**** DATA SUPPLIED ****

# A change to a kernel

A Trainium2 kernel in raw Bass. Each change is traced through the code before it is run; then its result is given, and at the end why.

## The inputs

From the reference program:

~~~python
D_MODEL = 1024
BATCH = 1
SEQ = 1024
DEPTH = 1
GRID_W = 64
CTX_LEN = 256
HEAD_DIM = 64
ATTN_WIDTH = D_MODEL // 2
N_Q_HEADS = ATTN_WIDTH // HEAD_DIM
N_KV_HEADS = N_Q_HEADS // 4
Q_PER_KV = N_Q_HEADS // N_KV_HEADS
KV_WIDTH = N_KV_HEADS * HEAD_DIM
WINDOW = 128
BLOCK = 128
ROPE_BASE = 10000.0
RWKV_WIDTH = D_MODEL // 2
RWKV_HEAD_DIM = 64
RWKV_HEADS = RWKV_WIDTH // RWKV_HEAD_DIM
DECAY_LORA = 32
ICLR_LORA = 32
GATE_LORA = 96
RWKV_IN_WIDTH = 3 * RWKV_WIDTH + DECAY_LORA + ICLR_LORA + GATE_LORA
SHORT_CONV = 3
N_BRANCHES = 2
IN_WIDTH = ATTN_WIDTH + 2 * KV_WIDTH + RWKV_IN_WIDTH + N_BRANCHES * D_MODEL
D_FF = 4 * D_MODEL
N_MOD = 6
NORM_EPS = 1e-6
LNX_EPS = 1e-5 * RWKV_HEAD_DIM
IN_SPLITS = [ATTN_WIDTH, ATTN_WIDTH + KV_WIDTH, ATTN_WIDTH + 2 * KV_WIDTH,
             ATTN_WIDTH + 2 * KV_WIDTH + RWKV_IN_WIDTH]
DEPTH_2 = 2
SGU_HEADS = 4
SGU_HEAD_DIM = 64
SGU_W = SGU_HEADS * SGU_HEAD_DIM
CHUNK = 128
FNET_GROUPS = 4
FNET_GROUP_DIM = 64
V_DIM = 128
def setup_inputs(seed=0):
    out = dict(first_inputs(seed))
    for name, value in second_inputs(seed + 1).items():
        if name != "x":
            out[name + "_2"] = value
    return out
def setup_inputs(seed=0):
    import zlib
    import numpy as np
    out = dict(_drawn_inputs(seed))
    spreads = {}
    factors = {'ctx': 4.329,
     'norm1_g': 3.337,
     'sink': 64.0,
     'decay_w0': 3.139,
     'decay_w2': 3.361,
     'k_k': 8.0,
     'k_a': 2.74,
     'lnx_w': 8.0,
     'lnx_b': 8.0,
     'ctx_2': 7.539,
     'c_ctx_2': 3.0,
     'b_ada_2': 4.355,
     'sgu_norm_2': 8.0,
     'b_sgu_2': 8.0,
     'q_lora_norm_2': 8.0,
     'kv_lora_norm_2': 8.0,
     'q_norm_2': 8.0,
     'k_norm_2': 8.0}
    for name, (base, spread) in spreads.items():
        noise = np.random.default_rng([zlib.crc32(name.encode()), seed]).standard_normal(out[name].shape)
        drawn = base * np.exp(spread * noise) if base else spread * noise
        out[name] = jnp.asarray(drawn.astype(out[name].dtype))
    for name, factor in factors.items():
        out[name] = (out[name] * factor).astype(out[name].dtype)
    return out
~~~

****
**** DATA SUPPLIED ****

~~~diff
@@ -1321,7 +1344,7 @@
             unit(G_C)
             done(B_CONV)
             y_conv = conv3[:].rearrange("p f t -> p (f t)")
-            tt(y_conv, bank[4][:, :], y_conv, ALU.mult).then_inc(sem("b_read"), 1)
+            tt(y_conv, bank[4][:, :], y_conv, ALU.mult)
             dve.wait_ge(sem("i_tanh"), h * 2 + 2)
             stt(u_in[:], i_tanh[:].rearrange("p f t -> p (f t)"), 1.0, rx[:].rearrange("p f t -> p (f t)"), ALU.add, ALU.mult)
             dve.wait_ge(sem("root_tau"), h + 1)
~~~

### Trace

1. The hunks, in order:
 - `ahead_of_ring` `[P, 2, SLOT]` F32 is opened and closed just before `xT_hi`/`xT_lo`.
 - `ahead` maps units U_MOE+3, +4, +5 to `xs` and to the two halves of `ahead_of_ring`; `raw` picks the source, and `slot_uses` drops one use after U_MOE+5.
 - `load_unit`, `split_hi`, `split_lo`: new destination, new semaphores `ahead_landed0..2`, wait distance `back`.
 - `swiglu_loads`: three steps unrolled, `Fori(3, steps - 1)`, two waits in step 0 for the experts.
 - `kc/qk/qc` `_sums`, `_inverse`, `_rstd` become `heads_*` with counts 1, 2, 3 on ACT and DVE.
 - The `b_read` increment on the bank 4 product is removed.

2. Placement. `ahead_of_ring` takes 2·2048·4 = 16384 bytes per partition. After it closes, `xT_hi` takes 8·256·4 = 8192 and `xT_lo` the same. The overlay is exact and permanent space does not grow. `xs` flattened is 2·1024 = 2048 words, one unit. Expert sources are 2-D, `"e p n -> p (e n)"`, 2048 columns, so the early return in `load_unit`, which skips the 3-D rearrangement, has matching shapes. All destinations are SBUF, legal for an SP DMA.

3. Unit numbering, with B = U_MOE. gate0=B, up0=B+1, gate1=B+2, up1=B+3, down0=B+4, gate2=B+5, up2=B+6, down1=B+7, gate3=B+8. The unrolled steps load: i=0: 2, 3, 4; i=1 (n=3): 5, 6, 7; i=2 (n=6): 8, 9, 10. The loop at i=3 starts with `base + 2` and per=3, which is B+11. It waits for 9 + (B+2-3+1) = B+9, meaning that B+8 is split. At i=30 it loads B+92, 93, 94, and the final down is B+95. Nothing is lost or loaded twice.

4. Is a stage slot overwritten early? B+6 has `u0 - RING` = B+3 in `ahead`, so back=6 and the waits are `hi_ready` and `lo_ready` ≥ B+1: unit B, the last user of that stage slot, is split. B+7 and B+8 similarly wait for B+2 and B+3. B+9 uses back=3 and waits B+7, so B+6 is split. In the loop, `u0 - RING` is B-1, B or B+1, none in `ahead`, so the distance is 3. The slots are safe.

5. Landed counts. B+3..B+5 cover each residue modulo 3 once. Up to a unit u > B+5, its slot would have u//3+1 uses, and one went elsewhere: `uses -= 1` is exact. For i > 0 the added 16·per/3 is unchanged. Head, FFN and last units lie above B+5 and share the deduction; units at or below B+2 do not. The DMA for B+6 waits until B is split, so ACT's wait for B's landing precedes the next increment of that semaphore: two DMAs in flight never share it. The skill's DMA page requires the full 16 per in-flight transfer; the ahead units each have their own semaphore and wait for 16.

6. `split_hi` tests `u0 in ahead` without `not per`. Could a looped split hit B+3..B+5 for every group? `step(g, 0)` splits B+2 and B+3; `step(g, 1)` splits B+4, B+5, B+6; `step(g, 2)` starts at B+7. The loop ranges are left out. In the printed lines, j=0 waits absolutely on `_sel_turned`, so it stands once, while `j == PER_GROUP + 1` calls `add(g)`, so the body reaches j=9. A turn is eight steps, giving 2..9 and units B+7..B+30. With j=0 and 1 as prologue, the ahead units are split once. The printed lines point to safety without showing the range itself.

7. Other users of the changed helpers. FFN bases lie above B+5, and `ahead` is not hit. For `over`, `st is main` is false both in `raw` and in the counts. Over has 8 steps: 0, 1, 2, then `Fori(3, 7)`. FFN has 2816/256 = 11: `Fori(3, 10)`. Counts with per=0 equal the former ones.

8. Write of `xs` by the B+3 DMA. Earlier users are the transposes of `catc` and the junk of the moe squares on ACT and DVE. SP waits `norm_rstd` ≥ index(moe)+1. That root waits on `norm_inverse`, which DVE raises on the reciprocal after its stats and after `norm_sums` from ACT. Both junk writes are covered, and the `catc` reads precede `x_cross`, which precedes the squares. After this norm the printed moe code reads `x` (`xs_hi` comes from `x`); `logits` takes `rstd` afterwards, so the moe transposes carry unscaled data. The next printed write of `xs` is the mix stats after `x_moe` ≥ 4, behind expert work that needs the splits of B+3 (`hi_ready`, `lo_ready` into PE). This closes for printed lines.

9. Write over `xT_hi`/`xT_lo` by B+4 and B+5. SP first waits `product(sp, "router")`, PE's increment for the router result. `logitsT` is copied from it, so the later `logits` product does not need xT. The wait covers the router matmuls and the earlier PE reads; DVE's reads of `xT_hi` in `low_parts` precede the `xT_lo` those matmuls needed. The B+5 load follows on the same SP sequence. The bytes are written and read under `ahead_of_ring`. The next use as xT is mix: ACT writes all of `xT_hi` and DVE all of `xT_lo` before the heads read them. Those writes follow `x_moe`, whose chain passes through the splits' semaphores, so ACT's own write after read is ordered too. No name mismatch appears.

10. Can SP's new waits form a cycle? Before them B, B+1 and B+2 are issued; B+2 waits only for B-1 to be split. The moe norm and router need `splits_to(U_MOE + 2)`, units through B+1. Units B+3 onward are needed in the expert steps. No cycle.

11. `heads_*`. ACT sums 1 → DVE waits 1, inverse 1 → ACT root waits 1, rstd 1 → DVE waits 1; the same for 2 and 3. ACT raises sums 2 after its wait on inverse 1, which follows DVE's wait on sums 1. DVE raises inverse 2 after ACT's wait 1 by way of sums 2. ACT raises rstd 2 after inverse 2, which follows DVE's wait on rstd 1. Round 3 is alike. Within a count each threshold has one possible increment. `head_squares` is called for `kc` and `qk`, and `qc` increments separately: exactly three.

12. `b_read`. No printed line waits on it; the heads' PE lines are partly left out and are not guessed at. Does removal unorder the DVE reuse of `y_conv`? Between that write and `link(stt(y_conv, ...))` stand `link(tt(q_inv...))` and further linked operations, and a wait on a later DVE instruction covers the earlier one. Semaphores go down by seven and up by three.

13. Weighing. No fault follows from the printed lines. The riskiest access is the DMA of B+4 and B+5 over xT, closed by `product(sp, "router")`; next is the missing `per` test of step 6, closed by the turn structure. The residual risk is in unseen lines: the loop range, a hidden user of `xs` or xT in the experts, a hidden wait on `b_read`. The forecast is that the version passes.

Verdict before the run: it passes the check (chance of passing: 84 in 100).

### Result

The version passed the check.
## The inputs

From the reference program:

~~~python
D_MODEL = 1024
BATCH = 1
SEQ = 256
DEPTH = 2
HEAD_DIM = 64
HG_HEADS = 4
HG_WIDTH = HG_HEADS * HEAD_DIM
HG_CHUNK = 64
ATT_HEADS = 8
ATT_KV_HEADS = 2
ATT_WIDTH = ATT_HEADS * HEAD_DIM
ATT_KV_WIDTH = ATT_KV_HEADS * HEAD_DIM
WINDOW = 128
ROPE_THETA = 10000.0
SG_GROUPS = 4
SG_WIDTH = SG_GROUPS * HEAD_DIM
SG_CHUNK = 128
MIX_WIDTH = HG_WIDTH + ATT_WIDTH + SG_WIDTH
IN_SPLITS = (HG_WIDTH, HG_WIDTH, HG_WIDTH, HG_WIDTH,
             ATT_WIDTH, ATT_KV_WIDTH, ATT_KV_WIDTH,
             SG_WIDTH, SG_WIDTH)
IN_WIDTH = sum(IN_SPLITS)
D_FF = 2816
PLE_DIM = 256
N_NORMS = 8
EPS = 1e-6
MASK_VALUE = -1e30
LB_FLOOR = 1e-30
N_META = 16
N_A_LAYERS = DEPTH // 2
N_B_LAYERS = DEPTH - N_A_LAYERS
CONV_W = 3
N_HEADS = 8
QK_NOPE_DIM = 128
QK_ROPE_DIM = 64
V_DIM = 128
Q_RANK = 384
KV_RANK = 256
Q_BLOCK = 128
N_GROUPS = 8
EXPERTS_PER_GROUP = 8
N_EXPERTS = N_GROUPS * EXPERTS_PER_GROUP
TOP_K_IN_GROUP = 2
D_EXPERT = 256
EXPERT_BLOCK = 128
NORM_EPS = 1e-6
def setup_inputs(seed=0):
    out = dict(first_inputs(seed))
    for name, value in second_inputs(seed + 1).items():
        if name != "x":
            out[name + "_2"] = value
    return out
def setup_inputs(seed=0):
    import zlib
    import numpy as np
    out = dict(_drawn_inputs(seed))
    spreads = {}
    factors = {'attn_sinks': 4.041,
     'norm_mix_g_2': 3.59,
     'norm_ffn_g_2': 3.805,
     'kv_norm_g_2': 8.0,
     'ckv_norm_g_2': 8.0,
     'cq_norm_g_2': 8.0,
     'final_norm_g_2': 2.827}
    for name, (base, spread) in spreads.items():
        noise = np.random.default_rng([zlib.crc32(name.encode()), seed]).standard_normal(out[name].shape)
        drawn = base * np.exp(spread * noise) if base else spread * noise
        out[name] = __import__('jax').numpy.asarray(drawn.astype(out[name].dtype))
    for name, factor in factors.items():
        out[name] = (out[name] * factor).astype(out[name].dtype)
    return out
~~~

****
**** DATA SUPPLIED ****

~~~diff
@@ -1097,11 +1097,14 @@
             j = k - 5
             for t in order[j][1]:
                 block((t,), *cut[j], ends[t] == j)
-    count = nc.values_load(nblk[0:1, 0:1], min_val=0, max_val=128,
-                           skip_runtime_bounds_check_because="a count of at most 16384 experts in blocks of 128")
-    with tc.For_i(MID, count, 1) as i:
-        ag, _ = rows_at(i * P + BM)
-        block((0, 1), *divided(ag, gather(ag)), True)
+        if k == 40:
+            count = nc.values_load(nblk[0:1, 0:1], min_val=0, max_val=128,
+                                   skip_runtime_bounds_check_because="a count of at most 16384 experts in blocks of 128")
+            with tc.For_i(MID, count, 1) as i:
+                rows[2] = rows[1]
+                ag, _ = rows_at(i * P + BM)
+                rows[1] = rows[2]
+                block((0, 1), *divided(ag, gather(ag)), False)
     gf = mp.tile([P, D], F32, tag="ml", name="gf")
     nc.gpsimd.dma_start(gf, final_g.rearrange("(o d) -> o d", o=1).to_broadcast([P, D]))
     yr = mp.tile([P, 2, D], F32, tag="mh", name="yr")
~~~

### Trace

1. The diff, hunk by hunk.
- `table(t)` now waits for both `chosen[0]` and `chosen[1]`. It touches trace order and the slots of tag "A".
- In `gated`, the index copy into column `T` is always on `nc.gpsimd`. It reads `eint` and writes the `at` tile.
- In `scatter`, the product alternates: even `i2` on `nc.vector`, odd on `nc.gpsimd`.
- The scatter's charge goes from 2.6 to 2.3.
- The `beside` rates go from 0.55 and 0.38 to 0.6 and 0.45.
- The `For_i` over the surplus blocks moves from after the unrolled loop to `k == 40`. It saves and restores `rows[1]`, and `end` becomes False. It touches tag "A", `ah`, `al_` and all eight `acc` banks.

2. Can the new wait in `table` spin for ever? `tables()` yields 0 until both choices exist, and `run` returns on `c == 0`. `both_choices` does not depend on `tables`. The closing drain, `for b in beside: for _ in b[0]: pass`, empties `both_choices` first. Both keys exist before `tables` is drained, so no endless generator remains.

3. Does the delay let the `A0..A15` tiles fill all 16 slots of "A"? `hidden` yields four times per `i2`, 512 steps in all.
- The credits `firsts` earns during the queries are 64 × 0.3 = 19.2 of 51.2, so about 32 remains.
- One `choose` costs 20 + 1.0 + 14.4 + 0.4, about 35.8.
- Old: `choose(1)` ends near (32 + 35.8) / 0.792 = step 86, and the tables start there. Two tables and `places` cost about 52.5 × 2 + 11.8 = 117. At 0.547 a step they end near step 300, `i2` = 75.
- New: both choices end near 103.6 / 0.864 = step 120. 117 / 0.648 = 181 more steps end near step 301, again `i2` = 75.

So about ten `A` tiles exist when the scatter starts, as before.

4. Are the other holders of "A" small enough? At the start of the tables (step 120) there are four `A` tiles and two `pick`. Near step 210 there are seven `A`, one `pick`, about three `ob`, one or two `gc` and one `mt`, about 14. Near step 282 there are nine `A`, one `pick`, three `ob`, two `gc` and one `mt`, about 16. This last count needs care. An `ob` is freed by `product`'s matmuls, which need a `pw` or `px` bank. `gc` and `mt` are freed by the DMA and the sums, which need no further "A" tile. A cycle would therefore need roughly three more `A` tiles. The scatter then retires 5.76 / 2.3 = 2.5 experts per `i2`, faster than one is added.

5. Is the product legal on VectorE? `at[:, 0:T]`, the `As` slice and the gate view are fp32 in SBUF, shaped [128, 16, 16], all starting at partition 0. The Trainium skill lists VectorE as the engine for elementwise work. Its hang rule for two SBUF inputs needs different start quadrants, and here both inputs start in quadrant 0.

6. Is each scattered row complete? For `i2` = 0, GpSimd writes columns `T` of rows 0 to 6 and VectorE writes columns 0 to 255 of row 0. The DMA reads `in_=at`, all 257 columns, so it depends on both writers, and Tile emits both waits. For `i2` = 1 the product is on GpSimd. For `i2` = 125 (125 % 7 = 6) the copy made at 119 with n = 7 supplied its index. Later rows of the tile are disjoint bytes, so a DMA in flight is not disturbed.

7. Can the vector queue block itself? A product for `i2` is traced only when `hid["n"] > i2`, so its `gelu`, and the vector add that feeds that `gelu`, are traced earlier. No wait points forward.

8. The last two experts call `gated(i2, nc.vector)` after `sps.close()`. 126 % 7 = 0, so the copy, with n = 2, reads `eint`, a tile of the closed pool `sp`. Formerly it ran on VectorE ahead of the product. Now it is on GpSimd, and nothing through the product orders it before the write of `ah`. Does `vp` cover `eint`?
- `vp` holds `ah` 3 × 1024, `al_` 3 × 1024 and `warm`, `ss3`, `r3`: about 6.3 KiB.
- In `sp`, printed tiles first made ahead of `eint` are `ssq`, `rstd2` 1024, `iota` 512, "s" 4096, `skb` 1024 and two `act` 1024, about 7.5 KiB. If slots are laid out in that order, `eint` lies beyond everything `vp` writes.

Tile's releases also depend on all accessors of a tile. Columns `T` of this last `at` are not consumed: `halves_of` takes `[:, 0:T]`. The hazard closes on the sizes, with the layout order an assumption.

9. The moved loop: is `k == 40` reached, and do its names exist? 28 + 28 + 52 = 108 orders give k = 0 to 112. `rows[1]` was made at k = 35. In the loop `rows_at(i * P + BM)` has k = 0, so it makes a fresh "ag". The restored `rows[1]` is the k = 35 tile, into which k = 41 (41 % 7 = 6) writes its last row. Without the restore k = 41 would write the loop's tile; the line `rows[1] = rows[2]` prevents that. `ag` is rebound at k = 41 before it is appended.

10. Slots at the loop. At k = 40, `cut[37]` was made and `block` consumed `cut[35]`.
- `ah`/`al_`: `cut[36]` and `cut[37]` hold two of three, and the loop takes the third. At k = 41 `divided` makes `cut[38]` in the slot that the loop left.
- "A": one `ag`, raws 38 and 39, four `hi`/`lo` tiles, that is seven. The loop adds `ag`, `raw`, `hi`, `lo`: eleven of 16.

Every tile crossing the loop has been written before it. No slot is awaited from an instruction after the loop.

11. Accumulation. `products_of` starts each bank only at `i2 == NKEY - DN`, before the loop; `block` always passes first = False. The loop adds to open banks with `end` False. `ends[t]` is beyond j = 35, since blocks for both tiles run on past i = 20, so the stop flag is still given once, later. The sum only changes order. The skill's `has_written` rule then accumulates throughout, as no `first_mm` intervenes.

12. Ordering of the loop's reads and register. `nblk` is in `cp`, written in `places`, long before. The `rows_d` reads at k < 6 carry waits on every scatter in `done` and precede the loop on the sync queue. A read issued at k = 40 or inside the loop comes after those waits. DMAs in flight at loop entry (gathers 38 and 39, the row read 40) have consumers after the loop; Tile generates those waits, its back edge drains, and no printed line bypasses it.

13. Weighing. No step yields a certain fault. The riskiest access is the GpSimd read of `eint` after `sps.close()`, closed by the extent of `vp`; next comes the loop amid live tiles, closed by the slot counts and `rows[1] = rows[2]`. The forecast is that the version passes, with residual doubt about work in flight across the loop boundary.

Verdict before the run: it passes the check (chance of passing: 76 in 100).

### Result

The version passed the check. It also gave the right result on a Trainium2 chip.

****

__EXERCISE GOAL__:
Copy out, from the records above, every line that holds the string "Verdict".

__SOLUTION TO THIS EXERCISE__:
Verdict before the run: it passes the check (chance of passing: 84 in 100).
Verdict before the run: it passes the check (chance of passing: 76 in 100).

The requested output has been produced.